___ WORKING DATA ___

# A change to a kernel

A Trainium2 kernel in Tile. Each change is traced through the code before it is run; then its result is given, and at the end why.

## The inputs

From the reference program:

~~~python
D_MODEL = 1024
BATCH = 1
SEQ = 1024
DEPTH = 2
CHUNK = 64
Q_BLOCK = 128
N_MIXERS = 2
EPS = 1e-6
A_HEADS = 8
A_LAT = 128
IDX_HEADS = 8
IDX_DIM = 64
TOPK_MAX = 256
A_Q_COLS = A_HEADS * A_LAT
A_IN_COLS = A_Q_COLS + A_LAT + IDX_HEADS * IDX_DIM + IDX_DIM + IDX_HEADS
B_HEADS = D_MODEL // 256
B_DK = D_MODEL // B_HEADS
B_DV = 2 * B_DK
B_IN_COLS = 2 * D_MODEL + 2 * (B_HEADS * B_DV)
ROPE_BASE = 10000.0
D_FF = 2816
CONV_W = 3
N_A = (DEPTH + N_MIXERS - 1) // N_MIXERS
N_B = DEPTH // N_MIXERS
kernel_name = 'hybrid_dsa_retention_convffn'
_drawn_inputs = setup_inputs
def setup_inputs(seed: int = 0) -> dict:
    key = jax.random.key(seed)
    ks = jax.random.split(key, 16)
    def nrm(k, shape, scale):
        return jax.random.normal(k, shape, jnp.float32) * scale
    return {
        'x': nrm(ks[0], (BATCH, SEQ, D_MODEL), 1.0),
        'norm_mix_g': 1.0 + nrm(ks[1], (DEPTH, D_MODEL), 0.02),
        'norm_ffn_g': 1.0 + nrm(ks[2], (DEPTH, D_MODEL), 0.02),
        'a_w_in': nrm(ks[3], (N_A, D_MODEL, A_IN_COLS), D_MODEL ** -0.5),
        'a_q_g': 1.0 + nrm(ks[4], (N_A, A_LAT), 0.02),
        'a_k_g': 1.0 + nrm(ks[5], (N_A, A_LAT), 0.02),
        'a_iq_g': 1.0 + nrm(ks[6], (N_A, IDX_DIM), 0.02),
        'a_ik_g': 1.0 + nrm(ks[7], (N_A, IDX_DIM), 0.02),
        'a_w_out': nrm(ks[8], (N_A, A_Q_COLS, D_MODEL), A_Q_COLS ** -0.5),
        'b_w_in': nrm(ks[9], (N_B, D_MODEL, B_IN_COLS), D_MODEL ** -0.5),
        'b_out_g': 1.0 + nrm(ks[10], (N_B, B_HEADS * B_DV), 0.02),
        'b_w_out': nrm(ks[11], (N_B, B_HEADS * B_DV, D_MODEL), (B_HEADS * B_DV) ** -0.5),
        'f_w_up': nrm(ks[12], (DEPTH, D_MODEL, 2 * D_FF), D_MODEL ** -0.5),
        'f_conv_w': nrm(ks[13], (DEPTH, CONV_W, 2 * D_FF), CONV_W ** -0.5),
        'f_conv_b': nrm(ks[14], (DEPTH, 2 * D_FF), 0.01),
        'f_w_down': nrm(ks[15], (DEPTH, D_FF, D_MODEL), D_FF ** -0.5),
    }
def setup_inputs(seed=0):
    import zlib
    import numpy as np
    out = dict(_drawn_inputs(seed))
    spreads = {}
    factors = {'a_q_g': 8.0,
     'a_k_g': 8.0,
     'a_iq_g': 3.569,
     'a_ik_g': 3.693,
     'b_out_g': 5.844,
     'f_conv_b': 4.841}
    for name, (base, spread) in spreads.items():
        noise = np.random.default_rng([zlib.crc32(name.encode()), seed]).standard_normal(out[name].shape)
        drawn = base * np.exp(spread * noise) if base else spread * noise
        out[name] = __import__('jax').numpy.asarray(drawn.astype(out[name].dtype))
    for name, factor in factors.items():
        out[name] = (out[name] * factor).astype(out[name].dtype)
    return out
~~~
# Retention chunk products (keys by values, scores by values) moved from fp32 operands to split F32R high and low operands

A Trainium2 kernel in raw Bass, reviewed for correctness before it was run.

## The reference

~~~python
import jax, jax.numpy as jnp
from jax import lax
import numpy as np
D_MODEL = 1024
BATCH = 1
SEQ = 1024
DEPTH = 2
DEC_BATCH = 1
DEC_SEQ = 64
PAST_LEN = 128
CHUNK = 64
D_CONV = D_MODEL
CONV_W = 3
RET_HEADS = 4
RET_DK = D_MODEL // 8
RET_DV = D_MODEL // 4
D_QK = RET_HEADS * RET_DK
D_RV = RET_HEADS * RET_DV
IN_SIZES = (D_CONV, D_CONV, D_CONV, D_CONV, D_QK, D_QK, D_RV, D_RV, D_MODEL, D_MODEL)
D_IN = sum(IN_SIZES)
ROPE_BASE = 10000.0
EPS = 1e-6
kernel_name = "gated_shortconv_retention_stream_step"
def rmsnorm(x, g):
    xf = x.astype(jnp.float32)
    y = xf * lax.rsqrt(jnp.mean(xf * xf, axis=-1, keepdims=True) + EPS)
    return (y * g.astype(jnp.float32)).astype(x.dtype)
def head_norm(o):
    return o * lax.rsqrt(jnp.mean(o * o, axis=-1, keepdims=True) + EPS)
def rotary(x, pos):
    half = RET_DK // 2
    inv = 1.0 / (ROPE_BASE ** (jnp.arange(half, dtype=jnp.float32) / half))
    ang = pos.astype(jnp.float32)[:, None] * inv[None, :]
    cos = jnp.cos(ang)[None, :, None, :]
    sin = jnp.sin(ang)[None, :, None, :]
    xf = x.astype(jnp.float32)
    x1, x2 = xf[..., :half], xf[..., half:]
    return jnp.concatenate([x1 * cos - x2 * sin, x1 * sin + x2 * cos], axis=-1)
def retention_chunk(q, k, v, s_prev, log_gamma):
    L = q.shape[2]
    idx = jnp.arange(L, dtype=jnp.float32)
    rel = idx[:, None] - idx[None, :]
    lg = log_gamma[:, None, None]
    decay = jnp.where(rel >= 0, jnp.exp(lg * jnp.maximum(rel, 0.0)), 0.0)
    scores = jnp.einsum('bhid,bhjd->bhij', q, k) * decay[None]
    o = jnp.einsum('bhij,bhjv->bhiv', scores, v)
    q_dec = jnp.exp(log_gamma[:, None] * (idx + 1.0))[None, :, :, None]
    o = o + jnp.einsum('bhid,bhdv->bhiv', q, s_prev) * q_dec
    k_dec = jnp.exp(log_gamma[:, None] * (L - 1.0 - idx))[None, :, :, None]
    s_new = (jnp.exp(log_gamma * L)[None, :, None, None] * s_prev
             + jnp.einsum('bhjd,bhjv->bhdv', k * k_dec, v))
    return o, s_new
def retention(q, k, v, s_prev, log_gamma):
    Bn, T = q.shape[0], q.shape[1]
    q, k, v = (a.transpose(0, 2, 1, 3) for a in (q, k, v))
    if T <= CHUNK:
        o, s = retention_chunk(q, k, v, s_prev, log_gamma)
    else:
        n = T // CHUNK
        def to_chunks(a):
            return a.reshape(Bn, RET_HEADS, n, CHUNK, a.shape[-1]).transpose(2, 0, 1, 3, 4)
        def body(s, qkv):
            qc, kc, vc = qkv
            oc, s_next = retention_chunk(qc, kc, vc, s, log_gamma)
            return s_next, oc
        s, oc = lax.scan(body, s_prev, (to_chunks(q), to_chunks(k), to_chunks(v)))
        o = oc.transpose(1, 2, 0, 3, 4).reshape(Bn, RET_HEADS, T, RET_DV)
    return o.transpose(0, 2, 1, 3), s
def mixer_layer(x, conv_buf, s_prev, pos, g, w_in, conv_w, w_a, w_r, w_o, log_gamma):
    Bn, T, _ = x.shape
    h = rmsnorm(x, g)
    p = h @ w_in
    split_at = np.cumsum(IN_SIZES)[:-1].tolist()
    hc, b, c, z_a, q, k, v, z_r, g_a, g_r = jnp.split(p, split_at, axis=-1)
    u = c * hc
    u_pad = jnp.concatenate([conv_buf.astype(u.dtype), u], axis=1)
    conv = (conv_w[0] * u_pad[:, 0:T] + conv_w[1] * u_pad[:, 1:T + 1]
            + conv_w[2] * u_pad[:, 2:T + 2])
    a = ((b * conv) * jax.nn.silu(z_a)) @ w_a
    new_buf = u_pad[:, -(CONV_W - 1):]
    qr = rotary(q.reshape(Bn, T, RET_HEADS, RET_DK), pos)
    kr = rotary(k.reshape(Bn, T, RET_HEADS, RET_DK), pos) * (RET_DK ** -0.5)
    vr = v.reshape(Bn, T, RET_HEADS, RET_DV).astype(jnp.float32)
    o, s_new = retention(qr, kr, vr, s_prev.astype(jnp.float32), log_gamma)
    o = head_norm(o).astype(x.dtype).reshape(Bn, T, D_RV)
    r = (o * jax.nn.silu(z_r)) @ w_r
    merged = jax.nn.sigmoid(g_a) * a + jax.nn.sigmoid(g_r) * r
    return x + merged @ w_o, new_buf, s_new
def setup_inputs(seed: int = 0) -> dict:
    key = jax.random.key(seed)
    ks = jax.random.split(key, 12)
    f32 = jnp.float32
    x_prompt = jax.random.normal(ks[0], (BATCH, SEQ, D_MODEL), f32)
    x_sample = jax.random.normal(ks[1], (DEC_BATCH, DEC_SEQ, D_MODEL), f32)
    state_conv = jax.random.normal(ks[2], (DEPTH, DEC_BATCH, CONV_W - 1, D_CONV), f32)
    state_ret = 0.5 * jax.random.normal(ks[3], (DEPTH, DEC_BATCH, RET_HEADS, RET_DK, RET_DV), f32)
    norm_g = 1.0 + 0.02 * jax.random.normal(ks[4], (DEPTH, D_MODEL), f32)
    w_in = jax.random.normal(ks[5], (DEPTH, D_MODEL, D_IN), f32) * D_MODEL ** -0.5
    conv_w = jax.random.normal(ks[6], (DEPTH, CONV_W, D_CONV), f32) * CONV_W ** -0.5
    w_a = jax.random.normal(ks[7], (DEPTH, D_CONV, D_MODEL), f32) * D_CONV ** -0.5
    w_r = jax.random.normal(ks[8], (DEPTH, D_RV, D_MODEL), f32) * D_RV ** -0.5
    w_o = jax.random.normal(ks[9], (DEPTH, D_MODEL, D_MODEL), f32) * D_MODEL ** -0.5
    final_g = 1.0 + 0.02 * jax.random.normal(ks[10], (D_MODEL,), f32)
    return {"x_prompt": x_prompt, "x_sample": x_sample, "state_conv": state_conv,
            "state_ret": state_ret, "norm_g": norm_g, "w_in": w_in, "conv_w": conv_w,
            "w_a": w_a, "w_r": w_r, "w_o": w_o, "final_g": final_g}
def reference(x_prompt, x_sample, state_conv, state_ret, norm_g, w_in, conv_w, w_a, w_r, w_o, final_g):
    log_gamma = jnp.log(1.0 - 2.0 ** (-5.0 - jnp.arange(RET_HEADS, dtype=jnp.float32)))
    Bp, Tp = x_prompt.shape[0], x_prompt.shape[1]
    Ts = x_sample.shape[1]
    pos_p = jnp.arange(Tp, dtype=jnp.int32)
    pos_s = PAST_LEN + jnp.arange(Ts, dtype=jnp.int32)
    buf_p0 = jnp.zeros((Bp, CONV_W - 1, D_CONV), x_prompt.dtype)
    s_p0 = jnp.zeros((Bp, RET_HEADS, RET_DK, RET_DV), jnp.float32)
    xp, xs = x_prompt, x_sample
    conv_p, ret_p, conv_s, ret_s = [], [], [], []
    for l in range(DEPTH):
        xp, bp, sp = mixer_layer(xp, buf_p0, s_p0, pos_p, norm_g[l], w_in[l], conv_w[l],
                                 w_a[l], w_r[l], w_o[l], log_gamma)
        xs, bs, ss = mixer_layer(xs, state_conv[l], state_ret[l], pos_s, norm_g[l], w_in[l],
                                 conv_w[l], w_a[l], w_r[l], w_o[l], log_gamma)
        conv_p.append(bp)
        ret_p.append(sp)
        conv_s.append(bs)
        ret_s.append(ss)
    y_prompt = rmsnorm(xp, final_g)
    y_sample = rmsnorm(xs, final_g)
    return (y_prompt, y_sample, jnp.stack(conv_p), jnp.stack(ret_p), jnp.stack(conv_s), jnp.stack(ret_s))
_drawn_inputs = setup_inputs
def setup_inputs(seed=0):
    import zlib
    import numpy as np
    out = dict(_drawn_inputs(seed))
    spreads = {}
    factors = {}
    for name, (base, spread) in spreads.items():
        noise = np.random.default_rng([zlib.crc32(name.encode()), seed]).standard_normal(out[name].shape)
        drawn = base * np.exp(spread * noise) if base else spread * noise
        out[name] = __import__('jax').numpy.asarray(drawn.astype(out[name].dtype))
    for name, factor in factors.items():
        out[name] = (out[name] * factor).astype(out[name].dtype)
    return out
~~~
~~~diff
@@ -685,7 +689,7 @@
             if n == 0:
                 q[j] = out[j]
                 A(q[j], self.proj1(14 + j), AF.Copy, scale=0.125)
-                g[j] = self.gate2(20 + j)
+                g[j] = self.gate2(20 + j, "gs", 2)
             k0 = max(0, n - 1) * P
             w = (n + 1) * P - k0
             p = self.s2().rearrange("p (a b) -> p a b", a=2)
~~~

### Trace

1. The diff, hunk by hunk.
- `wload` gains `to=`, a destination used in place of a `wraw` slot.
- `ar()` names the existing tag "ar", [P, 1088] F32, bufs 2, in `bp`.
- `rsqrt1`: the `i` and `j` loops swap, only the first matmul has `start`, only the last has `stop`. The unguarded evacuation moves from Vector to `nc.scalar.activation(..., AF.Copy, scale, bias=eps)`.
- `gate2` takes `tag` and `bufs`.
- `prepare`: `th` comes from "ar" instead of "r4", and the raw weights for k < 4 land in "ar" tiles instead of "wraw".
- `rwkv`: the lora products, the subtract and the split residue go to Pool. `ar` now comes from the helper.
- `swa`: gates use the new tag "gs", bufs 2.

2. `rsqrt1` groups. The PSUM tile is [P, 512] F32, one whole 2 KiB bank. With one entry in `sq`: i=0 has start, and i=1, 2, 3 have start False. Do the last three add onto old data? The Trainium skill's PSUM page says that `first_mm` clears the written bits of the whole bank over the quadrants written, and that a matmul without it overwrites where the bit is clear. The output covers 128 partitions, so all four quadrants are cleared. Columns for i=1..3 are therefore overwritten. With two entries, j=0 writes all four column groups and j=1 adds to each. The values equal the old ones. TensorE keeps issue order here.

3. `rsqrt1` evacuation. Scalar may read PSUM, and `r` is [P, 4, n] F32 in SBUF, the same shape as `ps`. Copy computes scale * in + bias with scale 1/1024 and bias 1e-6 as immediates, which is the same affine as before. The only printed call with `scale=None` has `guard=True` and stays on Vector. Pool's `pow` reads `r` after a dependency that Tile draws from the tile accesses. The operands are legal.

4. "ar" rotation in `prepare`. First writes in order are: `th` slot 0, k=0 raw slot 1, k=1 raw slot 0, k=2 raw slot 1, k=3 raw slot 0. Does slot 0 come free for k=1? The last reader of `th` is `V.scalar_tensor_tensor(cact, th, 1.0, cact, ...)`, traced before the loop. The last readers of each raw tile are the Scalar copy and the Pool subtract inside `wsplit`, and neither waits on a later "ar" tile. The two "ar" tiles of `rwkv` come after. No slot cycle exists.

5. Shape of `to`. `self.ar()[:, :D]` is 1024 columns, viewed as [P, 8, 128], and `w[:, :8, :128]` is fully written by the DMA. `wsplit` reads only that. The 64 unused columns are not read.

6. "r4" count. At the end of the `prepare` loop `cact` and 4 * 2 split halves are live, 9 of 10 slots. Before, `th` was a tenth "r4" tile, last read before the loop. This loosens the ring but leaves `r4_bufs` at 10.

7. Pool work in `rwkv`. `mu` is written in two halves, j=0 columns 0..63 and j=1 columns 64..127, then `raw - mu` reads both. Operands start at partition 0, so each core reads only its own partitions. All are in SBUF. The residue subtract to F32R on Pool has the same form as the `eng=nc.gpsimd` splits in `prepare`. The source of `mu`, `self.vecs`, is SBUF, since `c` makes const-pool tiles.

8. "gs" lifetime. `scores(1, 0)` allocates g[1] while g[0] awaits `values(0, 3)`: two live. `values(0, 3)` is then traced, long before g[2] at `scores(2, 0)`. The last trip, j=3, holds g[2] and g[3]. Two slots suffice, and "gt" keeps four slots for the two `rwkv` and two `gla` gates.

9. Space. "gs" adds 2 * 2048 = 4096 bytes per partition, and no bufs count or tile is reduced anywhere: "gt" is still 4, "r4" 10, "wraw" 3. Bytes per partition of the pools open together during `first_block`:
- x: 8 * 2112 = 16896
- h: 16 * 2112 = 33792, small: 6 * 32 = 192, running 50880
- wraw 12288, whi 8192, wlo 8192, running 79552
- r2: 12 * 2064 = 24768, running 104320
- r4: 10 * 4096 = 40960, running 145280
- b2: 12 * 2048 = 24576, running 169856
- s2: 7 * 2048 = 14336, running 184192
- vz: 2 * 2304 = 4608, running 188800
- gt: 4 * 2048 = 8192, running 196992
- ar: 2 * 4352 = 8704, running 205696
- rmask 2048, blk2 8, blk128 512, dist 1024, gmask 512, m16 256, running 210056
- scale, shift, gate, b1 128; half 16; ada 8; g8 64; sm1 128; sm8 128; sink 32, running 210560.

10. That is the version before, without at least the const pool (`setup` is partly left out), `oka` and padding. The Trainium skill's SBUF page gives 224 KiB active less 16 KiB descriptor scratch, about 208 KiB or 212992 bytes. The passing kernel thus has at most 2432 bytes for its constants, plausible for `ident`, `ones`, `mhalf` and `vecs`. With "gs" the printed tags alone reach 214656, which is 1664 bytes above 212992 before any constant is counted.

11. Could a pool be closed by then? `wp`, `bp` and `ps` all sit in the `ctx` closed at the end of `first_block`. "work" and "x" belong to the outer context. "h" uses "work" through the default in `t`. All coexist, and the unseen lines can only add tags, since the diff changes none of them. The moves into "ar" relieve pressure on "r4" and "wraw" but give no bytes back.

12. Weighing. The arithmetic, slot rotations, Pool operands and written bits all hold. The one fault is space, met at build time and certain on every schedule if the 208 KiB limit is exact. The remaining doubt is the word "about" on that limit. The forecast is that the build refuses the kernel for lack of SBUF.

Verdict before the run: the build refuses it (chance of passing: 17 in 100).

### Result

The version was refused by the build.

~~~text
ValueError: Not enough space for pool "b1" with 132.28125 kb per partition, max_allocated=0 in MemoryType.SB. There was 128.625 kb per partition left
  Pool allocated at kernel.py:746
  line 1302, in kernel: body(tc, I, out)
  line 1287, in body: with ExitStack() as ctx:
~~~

___

• _WORK REQUEST_:
Could you repeat exactly the lines in the listing above from the one with "slot cycle exists." down to the one with "- x: 8 * 2112 = 16896"? Include both of those lines.

• _ANSWER TO THE EXERCISE_:
4. "ar" rotation in `prepare`. First writes in order are: `th` slot 0, k=0 raw slot 1, k=1 raw slot 0, k=2 raw slot 1, k=3 raw slot 0. Does slot 0 come free for k=1? The last reader of `th` is `V.scalar_tensor_tensor(cact, th, 1.0, cact, ...)`, traced before the loop. The last readers of each raw tile are the Scalar copy and the Pool subtract inside `wsplit`, and neither waits on a later "ar" tile. The two "ar" tiles of `rwkv` come after. No slot cycle exists.

5. Shape of `to`. `self.ar()[:, :D]` is 1024 columns, viewed as [P, 8, 128], and `w[:, :8, :128]` is fully written by the DMA. `wsplit` reads only that. The 64 unused columns are not read.

6. "r4" count. At the end of the `prepare` loop `cact` and 4 * 2 split halves are live, 9 of 10 slots. Before, `th` was a tenth "r4" tile, last read before the loop. This loosens the ring but leaves `r4_bufs` at 10.

7. Pool work in `rwkv`. `mu` is written in two halves, j=0 columns 0..63 and j=1 columns 64..127, then `raw - mu` reads both. Operands start at partition 0, so each core reads only its own partitions. All are in SBUF. The residue subtract to F32R on Pool has the same form as the `eng=nc.gpsimd` splits in `prepare`. The source of `mu`, `self.vecs`, is SBUF, since `c` makes const-pool tiles.

8. "gs" lifetime. `scores(1, 0)` allocates g[1] while g[0] awaits `values(0, 3)`: two live. `values(0, 3)` is then traced, long before g[2] at `scores(2, 0)`. The last trip, j=3, holds g[2] and g[3]. Two slots suffice, and "gt" keeps four slots for the two `rwkv` and two `gla` gates.

9. Space. "gs" adds 2 * 2048 = 4096 bytes per partition, and no bufs count or tile is reduced anywhere: "gt" is still 4, "r4" 10, "wraw" 3. Bytes per partition of the pools open together during `first_block`:
- x: 8 * 2112 = 16896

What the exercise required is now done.